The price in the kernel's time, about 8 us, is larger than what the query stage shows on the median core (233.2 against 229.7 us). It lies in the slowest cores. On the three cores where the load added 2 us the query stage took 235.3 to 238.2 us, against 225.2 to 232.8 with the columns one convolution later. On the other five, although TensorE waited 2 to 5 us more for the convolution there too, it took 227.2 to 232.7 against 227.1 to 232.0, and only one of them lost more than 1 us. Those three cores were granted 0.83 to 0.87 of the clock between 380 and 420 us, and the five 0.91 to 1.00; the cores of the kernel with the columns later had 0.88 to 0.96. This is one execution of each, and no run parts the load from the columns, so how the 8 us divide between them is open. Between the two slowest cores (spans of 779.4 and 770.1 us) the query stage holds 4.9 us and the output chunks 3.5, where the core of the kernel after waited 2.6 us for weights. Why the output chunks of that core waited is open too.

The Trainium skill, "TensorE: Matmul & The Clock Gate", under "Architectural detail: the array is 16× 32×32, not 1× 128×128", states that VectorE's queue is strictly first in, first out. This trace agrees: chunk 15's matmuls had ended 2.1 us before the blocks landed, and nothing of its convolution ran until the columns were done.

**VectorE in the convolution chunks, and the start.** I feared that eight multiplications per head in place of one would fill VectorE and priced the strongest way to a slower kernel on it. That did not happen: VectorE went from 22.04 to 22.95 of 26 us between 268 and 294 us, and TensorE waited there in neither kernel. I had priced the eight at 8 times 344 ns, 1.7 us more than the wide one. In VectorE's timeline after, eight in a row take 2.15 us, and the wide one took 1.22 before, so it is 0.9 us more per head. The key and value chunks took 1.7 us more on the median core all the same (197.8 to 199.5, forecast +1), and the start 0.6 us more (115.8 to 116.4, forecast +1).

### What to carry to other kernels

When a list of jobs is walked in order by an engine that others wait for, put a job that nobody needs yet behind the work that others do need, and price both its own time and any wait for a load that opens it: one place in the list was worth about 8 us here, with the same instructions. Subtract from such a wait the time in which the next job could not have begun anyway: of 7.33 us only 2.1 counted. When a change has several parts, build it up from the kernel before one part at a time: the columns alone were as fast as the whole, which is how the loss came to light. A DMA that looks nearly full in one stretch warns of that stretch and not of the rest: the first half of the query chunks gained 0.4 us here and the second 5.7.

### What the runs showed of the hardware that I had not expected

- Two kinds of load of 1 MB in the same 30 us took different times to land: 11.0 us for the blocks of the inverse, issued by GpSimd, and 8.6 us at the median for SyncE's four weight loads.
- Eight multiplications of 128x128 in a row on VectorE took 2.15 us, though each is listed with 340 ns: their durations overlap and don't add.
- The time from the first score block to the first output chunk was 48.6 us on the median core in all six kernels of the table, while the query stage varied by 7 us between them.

> **EXERCISE INSTRUCTIONS**: For every line of the records with the string "kernels", add one to a tally; give the final tally alone.

> **TASK RESULT**: 2